Tally the lines of the listing below in which the string "different" occurs, and give the tally alone.
== LISTED ENTRIES
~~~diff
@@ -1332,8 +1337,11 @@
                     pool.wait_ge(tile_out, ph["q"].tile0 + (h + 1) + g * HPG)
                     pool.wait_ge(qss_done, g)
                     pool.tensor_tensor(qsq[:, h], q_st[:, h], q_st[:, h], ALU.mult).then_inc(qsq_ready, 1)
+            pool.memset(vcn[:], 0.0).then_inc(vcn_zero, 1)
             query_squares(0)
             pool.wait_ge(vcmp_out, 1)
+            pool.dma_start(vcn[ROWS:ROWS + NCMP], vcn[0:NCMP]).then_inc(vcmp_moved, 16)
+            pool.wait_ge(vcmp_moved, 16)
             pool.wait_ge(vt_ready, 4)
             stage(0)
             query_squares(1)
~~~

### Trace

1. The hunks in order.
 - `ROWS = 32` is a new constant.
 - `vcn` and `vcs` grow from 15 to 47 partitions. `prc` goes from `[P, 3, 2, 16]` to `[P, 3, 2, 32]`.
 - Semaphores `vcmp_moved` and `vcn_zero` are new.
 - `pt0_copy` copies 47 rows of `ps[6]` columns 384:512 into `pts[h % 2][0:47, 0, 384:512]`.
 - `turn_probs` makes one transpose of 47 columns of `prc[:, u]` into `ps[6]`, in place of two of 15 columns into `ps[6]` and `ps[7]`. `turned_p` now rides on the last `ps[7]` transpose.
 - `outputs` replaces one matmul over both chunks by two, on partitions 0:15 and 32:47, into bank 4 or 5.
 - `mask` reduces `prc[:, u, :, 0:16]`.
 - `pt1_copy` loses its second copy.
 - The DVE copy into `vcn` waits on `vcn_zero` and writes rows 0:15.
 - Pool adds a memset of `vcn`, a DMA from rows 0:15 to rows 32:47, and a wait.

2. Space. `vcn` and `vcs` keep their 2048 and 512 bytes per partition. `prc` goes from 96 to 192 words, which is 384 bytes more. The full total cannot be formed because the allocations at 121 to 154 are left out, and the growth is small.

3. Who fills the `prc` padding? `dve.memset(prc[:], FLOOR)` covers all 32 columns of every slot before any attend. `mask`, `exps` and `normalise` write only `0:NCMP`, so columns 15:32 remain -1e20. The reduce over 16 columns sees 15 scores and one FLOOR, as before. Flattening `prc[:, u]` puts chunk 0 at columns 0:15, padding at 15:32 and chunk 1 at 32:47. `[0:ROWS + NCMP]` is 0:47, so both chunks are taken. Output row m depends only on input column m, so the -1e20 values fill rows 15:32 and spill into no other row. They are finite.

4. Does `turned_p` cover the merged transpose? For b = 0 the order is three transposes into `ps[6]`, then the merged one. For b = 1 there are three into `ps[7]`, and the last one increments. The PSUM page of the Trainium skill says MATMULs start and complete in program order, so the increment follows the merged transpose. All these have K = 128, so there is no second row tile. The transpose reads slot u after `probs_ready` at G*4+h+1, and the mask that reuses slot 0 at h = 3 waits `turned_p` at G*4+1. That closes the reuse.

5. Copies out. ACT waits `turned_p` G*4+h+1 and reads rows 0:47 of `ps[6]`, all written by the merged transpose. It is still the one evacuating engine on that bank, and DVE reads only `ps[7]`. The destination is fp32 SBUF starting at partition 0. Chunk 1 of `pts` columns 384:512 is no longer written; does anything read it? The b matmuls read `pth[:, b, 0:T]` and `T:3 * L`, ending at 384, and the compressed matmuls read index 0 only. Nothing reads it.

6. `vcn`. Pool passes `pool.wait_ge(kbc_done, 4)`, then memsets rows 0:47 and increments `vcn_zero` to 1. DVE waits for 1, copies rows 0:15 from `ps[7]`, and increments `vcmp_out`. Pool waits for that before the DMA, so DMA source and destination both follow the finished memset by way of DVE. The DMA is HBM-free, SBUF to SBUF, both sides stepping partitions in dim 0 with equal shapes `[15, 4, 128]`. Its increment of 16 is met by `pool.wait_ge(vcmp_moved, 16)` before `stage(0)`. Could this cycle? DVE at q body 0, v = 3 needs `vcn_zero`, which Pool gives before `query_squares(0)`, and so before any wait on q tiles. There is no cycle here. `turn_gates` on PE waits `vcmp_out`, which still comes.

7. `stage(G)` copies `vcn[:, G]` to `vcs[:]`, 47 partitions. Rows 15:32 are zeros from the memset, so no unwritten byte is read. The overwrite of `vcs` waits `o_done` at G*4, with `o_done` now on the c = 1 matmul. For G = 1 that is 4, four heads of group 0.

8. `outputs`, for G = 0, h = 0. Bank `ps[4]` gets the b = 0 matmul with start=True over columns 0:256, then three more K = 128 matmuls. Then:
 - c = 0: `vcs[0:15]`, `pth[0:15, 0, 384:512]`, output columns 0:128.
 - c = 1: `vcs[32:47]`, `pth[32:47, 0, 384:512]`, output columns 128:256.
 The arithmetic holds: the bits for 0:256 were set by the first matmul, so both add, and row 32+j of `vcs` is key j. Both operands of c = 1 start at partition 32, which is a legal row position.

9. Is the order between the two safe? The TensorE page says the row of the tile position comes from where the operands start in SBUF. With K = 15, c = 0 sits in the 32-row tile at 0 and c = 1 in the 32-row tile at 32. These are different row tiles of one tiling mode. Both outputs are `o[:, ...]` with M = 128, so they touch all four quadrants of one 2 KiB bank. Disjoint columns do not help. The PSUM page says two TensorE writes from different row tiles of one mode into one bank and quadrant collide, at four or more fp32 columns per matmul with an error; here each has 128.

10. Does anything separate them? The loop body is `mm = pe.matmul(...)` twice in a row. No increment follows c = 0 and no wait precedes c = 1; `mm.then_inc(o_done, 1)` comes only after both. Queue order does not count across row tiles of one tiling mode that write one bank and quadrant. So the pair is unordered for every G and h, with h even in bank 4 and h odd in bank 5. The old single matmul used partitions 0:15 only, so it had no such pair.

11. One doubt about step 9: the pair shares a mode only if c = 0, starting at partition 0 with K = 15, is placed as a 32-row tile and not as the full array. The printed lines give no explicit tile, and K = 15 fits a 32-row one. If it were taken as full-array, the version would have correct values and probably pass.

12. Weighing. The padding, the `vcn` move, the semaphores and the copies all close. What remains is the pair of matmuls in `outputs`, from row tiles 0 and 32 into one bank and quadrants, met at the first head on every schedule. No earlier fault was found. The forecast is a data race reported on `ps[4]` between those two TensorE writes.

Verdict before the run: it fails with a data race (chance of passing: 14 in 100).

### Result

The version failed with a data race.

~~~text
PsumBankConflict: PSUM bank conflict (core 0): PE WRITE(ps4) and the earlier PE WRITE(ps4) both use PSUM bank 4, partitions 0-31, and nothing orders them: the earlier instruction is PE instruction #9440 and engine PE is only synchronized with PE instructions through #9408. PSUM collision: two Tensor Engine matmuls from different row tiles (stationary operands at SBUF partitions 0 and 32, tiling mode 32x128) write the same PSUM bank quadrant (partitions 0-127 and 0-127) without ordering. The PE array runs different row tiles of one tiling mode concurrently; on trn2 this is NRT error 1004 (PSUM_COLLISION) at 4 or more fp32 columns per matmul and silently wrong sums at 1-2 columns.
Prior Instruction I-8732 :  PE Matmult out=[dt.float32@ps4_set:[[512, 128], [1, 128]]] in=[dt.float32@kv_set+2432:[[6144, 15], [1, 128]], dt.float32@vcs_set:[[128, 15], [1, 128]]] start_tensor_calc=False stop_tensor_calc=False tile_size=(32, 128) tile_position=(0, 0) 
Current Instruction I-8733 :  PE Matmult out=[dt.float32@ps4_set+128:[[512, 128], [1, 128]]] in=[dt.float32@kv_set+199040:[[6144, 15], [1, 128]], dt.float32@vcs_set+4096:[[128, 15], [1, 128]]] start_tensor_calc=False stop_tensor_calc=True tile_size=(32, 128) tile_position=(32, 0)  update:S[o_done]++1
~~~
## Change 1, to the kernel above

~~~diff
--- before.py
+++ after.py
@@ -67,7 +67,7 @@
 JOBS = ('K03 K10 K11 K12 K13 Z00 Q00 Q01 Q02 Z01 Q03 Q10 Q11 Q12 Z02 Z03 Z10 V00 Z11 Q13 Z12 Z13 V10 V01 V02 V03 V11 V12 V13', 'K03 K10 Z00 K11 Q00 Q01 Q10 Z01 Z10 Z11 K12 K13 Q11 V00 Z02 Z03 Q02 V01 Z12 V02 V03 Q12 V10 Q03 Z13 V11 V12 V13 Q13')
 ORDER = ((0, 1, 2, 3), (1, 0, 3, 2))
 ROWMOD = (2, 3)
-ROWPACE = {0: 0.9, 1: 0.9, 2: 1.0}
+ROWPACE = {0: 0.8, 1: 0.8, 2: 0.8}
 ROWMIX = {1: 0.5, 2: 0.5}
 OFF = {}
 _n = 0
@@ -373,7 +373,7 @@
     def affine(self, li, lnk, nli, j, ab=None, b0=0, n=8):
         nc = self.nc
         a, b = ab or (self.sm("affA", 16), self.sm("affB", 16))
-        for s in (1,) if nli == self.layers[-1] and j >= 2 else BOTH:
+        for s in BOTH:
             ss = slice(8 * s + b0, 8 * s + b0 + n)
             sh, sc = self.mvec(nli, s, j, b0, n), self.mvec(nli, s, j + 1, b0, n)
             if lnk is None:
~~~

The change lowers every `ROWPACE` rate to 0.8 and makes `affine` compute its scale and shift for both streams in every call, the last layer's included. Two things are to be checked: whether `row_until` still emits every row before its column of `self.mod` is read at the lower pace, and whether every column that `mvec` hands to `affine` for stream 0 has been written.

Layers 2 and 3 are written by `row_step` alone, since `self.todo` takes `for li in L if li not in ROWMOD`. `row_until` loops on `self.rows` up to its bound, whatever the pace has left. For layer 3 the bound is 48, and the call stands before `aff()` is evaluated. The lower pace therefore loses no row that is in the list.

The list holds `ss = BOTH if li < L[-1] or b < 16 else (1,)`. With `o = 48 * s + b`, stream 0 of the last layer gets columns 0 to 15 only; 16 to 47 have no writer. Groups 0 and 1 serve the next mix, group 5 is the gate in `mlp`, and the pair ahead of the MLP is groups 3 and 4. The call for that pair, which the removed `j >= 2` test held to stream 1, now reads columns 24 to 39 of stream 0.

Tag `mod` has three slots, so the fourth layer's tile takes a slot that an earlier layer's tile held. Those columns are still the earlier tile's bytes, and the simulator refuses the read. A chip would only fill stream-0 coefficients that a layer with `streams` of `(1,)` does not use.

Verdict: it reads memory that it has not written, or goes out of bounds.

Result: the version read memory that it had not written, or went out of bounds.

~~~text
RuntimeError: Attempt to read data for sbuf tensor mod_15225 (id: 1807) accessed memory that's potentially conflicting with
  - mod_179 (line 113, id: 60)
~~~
====
=== RESPONSE BELOW ===
2